* [TASK]: Only the lines below, from the one with "The patched version passed the check." through the one with "## Why change 1 failed", are to be written out, exactly.

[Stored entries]
--- START ---
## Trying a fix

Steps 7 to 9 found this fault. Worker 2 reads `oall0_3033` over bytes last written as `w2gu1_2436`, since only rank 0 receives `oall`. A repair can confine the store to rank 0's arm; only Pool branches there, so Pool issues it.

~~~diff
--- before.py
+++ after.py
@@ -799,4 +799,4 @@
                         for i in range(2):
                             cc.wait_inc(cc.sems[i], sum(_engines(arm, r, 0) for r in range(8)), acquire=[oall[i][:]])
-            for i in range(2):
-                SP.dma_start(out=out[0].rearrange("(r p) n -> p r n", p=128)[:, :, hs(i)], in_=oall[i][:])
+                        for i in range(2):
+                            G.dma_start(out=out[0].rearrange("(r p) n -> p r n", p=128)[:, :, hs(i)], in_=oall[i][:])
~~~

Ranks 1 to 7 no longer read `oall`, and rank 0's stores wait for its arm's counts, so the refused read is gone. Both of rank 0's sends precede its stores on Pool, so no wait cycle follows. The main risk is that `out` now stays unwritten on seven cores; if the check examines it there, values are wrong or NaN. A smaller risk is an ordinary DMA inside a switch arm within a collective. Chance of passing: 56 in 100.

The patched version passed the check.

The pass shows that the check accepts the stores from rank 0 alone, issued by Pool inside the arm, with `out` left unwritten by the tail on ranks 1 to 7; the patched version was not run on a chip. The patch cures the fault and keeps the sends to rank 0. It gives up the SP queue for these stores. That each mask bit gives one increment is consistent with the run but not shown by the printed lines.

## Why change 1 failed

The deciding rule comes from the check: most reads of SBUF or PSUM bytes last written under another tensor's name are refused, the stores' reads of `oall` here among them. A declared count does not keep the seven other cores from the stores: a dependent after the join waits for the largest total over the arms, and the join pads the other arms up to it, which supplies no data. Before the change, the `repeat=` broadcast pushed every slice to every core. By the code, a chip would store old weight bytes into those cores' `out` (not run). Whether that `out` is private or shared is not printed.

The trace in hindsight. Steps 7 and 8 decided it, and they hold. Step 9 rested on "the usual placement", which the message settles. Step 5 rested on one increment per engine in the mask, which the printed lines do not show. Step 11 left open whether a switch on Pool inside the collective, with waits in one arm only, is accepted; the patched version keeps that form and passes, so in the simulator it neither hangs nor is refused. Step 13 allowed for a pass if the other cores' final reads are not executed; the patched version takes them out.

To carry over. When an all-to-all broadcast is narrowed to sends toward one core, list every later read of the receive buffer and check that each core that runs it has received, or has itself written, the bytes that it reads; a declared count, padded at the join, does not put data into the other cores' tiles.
--- END ---
* [WRITTEN RESPONSE]:
The patched version passed the check.

The pass shows that the check accepts the stores from rank 0 alone, issued by Pool inside the arm, with `out` left unwritten by the tail on ranks 1 to 7; the patched version was not run on a chip. The patch cures the fault and keeps the sends to rank 0. It gives up the SP queue for these stores. That each mask bit gives one increment is consistent with the run but not shown by the printed lines.

## Why change 1 failed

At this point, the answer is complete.